**EXERCISE REQUIREMENTS**
Scan the material below for "last", then return each line that contains it.

**DATA EXTRACT**
--*--

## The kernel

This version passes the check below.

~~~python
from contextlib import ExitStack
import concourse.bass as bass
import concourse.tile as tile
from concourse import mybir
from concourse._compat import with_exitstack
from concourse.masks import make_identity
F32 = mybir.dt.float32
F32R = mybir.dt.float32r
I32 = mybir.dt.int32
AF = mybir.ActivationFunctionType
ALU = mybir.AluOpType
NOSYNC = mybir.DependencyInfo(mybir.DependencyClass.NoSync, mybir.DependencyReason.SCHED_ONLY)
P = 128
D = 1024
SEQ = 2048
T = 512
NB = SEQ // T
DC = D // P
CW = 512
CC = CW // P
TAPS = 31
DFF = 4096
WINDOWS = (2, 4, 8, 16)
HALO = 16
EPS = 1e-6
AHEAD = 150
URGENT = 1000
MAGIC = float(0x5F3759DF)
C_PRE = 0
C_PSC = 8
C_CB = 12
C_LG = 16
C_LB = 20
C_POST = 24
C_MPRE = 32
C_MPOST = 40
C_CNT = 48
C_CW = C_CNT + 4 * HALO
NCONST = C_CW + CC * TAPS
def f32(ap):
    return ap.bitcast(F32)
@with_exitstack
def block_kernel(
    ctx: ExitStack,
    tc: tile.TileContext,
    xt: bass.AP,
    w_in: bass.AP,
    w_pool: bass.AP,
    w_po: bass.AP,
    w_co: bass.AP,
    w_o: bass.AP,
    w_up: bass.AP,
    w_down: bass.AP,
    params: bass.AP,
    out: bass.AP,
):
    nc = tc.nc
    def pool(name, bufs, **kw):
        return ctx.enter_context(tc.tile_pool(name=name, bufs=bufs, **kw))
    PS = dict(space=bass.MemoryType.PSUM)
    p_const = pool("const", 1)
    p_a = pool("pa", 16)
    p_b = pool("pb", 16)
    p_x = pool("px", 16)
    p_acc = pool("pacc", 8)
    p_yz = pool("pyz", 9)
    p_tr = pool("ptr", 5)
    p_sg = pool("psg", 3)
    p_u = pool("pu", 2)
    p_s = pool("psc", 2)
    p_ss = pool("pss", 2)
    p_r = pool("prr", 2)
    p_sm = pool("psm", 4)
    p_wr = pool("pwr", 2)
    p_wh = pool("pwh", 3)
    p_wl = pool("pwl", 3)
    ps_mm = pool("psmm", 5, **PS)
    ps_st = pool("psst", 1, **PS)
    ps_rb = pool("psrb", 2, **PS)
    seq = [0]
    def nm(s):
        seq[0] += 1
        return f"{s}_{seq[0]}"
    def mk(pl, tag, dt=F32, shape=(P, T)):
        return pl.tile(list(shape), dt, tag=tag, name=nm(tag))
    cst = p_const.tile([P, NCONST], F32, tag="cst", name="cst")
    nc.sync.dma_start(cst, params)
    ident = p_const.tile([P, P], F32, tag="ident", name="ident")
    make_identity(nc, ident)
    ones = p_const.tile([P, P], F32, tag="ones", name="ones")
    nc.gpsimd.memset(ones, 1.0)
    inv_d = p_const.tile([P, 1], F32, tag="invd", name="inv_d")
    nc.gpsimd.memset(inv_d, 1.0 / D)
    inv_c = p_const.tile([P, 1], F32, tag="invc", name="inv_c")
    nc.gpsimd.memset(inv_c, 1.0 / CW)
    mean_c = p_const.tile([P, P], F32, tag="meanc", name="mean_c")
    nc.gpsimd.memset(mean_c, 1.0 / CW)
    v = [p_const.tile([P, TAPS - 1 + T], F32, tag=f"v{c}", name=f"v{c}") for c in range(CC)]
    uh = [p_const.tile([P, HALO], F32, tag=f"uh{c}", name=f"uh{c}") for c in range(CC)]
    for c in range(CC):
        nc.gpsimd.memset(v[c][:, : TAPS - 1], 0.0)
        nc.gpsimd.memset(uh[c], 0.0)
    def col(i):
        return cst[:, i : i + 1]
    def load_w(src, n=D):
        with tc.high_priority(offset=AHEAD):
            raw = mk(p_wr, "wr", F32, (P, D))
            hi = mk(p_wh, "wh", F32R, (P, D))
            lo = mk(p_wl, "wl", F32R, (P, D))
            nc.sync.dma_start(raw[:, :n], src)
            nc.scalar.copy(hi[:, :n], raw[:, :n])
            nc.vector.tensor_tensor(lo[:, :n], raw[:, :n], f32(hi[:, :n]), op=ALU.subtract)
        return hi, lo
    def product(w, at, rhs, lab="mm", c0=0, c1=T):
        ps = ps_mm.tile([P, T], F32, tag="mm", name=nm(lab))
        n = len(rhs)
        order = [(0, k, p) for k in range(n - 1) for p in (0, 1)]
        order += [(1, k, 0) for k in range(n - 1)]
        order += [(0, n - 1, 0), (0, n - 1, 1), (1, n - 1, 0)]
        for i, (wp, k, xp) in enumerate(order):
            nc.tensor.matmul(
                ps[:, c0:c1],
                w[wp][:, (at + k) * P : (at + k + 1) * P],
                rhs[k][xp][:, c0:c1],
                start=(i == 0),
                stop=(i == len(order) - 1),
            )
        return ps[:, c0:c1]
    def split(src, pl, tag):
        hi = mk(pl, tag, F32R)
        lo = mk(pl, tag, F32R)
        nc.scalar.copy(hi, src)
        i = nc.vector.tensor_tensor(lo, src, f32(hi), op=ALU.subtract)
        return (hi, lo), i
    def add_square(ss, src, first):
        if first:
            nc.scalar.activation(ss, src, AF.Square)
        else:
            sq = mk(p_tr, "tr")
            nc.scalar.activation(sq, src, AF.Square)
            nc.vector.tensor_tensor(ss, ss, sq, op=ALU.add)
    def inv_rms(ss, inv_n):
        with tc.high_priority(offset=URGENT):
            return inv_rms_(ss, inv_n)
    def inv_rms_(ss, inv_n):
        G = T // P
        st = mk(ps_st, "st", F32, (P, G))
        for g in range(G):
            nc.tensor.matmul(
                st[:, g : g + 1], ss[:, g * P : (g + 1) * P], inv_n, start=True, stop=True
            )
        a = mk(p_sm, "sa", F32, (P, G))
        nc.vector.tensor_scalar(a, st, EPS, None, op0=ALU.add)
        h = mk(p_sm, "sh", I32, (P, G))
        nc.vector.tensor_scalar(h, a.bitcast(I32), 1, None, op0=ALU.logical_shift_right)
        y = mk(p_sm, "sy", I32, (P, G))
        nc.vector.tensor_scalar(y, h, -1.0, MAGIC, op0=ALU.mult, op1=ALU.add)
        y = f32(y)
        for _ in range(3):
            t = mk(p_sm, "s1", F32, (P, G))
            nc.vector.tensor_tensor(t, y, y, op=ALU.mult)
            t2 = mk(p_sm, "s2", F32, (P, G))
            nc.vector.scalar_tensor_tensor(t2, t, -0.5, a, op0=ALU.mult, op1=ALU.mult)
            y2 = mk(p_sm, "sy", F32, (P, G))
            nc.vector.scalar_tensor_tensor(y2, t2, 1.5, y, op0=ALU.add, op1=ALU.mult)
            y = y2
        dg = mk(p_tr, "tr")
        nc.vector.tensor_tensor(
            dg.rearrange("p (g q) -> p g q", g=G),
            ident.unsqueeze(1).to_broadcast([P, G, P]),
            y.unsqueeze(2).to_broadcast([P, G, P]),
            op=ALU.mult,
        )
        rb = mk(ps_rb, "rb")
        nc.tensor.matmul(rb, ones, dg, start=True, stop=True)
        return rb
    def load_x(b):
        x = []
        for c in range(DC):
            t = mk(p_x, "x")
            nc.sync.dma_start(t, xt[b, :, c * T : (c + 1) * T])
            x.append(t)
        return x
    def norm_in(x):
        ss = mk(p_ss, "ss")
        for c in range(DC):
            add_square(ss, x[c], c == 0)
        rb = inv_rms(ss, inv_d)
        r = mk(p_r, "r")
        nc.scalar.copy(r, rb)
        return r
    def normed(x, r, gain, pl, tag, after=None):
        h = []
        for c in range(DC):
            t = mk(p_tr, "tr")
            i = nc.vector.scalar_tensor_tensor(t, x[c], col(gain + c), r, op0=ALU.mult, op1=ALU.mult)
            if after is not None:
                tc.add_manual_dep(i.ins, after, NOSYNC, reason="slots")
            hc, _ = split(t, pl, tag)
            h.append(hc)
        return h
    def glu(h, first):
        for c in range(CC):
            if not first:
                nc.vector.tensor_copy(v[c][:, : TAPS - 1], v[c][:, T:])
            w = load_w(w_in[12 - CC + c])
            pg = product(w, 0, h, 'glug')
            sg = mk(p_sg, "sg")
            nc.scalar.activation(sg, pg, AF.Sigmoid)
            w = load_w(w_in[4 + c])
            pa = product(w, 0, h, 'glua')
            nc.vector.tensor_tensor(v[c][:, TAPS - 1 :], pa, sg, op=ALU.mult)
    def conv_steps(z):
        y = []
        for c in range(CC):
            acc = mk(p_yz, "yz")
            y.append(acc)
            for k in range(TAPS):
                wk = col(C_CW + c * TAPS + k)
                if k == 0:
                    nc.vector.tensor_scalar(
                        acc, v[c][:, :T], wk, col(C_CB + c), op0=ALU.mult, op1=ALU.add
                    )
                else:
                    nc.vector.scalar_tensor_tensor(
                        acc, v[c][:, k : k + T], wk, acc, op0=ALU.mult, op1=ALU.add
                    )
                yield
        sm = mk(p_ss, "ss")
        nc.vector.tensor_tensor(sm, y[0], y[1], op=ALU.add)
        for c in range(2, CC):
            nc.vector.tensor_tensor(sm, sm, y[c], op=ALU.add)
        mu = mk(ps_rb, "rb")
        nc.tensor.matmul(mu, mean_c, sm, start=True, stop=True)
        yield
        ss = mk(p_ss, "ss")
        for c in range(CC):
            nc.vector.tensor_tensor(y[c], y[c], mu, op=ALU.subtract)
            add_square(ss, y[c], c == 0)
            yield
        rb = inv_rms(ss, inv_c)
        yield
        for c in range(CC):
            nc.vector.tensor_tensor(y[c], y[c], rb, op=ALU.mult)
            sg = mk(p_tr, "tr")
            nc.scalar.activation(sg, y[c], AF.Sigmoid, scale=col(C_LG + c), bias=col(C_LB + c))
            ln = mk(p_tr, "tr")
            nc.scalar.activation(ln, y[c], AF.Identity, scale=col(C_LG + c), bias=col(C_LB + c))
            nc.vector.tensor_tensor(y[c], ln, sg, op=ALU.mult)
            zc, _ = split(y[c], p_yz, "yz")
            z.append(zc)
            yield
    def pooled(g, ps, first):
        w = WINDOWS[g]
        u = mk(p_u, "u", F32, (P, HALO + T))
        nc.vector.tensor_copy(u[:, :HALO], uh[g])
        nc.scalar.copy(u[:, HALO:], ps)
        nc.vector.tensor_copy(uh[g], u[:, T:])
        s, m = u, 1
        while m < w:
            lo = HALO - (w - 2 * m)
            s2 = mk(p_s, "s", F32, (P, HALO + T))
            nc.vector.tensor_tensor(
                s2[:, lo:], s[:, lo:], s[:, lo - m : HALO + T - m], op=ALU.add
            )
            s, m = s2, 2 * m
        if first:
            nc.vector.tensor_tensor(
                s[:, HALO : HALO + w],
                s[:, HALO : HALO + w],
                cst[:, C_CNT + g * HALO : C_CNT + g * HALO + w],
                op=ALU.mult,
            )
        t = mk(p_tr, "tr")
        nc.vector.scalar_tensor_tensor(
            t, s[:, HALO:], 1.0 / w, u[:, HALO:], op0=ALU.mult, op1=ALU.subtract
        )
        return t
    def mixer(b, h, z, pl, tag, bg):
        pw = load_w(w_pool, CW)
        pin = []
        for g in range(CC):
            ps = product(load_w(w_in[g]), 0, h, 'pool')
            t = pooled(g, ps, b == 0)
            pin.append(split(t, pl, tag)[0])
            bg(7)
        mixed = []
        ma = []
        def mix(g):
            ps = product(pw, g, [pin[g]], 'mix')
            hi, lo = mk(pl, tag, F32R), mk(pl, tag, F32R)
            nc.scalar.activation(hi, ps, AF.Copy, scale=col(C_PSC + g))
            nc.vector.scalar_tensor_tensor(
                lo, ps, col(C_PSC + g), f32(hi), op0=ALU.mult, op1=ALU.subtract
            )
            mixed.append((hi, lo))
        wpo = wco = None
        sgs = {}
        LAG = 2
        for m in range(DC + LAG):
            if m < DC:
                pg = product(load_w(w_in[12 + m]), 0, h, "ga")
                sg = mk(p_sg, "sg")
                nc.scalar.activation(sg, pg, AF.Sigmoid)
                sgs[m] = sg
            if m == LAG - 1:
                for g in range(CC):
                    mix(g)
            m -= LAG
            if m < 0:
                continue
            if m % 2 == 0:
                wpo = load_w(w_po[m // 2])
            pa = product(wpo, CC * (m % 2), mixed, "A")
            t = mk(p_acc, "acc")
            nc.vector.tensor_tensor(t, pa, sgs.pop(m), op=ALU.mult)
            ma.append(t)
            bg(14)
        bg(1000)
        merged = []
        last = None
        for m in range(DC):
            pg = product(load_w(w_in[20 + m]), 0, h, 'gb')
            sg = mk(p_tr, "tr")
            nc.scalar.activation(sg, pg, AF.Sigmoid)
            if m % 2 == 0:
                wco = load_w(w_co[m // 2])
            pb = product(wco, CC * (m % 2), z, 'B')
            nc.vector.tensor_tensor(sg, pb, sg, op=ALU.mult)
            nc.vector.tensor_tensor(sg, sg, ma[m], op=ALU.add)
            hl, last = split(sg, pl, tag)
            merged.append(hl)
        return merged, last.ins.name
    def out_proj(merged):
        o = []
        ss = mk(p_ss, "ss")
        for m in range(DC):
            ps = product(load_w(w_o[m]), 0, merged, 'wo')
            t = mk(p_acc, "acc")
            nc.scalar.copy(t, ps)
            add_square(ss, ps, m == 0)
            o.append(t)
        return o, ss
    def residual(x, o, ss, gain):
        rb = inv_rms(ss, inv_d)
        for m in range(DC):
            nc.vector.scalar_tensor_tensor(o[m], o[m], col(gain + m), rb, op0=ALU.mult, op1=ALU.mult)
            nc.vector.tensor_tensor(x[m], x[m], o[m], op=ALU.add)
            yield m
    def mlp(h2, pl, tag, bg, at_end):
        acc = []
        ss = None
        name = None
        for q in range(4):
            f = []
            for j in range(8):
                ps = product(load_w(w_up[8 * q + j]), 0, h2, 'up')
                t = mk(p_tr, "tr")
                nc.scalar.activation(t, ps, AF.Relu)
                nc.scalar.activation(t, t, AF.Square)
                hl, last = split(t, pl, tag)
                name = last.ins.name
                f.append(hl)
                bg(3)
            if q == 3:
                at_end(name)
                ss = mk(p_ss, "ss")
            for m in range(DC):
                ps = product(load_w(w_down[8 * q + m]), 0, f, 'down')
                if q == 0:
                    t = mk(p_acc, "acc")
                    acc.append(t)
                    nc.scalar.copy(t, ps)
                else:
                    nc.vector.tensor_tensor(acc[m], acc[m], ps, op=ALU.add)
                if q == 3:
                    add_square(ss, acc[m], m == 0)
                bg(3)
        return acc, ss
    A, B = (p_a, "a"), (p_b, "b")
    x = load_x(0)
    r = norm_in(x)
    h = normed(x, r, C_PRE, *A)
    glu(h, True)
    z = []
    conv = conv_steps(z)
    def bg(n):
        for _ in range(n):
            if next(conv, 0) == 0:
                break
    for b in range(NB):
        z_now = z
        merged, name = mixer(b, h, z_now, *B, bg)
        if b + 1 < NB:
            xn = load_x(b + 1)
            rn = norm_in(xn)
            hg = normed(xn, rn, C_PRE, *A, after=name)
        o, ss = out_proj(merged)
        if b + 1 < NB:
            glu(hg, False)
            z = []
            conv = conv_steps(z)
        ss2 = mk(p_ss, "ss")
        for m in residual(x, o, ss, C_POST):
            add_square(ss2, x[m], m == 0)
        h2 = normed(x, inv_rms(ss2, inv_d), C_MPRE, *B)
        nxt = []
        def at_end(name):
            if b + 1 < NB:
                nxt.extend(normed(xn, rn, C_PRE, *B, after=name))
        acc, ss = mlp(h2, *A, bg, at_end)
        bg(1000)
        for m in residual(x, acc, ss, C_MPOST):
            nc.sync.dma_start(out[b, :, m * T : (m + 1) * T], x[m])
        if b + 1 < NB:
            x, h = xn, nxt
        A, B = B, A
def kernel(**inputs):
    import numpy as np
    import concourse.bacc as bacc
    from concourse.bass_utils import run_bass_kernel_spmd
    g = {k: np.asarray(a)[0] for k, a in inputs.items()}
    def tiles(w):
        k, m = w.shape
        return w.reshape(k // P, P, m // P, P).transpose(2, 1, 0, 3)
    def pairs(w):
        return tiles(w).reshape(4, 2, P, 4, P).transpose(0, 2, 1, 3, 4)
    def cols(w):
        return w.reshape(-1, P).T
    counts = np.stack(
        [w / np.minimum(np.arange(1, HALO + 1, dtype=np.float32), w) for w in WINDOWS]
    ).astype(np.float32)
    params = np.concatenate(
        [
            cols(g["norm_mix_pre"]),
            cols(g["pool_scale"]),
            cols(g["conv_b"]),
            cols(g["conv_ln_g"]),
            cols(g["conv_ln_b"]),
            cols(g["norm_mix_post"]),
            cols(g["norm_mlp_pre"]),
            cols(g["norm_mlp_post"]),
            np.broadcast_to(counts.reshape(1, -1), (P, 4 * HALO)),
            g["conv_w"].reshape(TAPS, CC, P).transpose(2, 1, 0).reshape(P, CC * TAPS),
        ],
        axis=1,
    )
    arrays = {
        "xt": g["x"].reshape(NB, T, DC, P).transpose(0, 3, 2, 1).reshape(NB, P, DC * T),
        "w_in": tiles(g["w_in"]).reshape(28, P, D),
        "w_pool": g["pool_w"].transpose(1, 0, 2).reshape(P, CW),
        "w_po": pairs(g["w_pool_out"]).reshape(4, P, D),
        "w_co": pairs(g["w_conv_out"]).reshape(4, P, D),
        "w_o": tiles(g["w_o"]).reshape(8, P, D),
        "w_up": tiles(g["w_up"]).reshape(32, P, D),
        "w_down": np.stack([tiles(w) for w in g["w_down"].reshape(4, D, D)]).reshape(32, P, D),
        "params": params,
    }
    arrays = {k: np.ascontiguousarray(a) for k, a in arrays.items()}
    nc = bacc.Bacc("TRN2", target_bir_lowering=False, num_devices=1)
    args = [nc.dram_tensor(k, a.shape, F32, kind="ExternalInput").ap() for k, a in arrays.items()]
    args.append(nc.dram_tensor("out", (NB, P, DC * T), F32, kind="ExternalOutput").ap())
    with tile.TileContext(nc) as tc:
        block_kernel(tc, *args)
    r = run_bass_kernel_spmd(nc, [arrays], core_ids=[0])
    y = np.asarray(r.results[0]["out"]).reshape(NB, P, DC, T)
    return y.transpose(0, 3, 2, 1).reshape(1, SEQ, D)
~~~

--*--

**RESULT OF THE TASK**
        last = None
            hl, last = split(sg, pl, tag)
        return merged, last.ins.name
                hl, last = split(t, pl, tag)
                name = last.ins.name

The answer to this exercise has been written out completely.